◆ **Stored data**:
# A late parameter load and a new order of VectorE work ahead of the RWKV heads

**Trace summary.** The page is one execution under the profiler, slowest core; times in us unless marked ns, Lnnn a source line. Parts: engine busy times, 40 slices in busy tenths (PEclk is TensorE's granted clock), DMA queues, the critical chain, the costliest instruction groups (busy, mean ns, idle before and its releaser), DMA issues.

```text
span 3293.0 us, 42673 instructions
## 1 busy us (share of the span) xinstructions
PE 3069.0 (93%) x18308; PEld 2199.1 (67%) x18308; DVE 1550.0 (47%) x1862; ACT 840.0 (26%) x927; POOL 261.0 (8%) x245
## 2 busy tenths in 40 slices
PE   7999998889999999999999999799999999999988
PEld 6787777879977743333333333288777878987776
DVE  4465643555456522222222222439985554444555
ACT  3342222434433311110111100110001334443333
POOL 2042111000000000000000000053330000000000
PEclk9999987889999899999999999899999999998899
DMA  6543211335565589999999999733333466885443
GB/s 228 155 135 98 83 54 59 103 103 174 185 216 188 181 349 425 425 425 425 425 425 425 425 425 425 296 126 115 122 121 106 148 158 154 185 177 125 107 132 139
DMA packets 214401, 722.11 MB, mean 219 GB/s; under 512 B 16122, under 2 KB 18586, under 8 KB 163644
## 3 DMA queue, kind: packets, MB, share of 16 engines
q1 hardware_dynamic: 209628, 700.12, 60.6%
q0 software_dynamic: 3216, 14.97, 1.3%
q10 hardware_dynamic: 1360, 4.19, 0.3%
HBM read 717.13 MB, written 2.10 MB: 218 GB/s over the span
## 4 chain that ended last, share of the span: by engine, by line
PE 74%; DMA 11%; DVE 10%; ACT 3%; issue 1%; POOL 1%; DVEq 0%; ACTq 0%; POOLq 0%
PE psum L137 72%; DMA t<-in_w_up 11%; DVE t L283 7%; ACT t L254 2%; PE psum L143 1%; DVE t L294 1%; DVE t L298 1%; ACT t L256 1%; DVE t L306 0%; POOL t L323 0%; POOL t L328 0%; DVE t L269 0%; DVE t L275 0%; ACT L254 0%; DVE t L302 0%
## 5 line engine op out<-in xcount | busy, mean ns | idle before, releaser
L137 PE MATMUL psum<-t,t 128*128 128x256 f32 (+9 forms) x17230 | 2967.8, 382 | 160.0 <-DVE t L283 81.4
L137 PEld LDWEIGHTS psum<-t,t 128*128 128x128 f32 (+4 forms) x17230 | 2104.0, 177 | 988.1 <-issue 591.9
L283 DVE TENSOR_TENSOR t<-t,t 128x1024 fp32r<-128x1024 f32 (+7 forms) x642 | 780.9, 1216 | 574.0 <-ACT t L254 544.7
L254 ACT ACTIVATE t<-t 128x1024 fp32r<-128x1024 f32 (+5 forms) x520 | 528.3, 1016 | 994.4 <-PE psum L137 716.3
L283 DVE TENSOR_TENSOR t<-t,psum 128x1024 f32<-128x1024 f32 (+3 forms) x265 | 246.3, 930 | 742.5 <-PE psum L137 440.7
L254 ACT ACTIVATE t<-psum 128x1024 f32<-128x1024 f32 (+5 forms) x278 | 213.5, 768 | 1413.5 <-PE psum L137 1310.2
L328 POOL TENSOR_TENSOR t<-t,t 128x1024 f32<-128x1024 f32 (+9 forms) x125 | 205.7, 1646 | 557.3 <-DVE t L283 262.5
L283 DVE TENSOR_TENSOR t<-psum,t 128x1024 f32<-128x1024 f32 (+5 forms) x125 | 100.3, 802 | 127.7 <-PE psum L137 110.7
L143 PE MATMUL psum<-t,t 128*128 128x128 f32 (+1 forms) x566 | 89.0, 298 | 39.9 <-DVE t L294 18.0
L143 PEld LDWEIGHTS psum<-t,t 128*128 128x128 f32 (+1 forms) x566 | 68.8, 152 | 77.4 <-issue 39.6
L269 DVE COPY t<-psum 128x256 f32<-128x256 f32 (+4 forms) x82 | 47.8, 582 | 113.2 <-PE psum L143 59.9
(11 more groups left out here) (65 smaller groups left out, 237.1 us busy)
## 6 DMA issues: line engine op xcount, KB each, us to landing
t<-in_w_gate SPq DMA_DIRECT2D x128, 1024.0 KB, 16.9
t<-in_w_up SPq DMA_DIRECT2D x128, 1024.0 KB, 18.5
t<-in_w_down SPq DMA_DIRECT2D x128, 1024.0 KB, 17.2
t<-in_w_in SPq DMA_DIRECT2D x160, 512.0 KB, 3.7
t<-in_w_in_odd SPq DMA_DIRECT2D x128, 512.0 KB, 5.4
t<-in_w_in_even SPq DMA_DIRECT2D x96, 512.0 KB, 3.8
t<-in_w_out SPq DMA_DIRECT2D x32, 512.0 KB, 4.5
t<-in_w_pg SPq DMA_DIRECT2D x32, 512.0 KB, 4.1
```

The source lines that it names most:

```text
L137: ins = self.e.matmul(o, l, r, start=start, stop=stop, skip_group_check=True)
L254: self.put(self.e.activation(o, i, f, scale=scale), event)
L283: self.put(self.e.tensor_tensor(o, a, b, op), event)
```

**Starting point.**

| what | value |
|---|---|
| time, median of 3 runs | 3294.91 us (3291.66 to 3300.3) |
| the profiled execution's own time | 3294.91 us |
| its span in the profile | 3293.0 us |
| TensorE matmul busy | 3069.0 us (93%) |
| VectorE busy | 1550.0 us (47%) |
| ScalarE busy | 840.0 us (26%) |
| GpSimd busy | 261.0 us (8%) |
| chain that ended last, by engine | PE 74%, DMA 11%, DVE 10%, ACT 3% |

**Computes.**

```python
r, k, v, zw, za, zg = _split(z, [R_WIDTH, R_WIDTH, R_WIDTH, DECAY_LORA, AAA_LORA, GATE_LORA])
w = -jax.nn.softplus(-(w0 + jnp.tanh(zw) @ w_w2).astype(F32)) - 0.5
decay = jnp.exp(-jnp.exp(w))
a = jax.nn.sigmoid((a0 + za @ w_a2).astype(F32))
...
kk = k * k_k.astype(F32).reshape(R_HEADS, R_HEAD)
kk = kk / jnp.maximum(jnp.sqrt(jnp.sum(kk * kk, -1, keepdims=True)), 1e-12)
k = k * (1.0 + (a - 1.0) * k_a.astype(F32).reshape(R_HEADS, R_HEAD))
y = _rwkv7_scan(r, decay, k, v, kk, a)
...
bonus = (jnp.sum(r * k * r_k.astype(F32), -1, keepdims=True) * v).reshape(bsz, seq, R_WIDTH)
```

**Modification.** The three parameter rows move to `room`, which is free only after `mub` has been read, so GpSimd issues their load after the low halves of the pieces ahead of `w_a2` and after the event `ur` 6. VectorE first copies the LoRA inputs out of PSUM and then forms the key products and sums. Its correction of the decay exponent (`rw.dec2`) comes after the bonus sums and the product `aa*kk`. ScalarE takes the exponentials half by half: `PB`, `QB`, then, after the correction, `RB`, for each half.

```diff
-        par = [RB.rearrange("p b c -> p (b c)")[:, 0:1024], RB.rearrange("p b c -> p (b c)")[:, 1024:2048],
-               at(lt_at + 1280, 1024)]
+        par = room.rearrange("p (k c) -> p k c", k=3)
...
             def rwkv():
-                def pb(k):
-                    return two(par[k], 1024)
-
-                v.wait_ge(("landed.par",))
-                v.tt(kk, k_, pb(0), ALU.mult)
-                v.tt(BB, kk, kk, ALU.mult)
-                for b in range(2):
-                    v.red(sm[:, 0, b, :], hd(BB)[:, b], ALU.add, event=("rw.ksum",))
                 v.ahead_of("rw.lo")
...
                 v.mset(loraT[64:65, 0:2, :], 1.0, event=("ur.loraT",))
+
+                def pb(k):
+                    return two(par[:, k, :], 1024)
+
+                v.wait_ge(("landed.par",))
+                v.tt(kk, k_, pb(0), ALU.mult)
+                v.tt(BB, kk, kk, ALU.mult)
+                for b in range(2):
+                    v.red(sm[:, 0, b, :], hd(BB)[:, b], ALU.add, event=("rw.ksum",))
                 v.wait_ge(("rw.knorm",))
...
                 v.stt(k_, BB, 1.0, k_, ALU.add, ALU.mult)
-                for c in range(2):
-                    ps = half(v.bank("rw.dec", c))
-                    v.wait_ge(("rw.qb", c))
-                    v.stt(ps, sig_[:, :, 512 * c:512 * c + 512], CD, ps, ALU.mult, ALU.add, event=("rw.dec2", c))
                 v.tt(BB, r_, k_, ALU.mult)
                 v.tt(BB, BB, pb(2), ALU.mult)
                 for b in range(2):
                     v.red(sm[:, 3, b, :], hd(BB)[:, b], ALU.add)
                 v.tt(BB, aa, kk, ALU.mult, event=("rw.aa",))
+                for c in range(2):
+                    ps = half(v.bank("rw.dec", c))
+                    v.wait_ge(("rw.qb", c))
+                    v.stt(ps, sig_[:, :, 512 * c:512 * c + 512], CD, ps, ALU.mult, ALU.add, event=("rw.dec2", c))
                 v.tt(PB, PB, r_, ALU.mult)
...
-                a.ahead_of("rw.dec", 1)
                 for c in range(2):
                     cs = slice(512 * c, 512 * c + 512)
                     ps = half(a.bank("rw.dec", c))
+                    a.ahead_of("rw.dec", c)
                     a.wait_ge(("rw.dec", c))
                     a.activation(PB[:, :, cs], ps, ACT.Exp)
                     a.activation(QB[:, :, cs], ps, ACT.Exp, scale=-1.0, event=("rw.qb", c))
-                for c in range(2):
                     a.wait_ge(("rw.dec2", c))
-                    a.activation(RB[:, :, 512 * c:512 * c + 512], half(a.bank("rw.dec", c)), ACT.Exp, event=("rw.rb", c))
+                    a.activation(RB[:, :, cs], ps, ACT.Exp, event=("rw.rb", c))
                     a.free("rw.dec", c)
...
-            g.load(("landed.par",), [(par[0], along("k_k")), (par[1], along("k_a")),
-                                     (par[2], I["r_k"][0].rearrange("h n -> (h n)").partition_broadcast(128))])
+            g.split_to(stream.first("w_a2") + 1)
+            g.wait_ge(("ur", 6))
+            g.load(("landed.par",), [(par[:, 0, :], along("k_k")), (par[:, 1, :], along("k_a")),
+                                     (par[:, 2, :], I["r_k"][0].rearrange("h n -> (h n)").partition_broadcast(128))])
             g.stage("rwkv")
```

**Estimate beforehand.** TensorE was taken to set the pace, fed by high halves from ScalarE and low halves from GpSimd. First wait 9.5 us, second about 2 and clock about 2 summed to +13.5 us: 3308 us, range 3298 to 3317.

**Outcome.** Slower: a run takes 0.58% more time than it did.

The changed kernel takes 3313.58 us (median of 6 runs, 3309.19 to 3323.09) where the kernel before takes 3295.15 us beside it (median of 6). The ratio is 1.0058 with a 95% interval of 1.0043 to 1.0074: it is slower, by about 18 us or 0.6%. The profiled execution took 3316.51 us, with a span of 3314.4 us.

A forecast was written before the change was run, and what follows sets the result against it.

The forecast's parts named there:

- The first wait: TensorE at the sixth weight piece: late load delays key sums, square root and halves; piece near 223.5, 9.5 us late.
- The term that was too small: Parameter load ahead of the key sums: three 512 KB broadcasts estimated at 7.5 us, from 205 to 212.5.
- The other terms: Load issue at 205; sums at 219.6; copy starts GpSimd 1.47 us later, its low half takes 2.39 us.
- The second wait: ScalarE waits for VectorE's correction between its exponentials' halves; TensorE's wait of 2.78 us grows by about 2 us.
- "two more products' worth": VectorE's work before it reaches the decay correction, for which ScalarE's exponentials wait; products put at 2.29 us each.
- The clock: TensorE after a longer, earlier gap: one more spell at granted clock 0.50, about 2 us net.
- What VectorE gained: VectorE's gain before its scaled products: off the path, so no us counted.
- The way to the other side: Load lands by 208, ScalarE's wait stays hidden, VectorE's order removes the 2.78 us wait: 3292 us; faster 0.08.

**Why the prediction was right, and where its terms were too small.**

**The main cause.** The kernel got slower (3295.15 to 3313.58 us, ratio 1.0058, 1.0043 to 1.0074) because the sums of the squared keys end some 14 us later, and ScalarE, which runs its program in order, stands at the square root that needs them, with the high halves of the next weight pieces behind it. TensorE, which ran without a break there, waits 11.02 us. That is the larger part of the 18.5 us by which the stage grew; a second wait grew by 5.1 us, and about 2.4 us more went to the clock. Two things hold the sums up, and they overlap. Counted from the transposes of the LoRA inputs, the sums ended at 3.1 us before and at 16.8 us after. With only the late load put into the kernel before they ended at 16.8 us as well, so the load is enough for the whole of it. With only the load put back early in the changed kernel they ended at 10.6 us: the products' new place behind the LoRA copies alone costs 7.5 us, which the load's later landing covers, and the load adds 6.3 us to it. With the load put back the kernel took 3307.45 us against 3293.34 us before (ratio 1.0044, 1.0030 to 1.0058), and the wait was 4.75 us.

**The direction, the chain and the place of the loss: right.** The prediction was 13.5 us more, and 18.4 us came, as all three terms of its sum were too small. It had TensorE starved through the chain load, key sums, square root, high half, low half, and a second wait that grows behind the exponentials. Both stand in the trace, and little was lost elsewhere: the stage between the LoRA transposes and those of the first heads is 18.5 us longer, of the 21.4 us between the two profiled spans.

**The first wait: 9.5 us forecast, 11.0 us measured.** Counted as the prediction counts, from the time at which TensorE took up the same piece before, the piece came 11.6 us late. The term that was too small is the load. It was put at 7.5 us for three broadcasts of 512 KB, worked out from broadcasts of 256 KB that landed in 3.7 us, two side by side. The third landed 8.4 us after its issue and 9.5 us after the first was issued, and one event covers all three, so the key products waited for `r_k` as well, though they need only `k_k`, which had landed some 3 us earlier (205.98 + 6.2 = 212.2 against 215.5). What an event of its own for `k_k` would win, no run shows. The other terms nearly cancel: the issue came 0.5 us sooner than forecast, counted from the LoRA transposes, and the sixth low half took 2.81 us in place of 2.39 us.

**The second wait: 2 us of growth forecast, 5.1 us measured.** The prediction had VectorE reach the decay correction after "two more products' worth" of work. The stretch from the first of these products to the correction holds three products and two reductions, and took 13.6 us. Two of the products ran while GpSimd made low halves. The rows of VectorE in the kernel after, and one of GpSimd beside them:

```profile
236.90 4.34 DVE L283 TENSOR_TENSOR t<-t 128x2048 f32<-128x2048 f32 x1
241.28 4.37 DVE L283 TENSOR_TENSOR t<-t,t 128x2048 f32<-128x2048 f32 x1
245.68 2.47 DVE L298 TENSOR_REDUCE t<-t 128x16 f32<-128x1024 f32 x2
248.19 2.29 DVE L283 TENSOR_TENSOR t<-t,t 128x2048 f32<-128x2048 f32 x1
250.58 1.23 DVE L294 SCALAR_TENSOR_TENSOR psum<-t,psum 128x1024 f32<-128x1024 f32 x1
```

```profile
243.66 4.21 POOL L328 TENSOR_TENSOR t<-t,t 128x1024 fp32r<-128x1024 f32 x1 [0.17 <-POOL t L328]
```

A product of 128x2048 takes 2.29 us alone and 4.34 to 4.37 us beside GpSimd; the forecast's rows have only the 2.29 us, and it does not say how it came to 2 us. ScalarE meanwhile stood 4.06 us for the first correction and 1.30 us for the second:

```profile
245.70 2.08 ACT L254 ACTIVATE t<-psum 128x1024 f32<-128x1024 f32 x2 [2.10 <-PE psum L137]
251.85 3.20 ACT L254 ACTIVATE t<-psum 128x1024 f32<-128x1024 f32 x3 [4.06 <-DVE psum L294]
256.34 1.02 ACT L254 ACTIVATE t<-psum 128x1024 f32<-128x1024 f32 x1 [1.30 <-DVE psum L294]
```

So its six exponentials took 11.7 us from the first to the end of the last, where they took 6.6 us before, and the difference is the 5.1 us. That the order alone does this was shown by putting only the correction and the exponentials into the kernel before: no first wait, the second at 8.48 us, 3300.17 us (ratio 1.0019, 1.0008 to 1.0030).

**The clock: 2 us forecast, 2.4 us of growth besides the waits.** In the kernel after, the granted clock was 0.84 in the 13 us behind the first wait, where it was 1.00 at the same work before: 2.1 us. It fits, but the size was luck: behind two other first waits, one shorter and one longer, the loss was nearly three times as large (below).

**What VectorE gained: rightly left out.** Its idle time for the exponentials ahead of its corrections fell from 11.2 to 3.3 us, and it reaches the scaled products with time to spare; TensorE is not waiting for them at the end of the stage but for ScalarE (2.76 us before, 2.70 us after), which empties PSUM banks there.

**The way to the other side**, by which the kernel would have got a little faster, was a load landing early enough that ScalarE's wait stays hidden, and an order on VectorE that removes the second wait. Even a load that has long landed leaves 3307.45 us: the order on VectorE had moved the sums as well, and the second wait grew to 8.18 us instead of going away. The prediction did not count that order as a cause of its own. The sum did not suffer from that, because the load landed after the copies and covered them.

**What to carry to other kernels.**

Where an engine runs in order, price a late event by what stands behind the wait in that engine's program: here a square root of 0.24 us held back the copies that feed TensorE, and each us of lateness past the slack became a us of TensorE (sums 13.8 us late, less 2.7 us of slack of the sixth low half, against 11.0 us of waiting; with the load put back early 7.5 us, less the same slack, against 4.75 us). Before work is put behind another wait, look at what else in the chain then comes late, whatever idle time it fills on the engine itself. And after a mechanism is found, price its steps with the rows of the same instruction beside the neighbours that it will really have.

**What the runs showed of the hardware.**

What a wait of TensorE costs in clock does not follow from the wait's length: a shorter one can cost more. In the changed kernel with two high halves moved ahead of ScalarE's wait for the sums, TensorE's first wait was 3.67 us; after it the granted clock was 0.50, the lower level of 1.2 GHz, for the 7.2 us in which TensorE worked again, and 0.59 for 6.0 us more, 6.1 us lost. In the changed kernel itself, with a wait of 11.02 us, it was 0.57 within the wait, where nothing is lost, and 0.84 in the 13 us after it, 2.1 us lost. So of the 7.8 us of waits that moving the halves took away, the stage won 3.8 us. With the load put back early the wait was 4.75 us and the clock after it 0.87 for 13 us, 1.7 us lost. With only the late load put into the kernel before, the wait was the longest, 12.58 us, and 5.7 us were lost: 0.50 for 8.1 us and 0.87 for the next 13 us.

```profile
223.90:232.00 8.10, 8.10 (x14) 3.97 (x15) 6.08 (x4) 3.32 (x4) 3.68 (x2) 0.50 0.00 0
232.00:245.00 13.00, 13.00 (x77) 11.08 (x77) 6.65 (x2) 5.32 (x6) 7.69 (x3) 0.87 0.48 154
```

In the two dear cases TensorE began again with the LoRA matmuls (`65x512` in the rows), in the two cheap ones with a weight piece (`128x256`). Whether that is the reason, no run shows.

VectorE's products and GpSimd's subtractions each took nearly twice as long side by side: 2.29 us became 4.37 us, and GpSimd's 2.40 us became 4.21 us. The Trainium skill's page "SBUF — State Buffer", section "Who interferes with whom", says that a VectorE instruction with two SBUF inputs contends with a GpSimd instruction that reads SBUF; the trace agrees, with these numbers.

◆ **Goal of the exercise**:
Report every line above that has the string "groups" in it.

◆ **Exercise result**:
**Trace summary.** The page is one execution under the profiler, slowest core; times in us unless marked ns, Lnnn a source line. Parts: engine busy times, 40 slices in busy tenths (PEclk is TensorE's granted clock), DMA queues, the critical chain, the costliest instruction groups (busy, mean ns, idle before and its releaser), DMA issues.
(11 more groups left out here) (65 smaller groups left out, 237.1 us busy)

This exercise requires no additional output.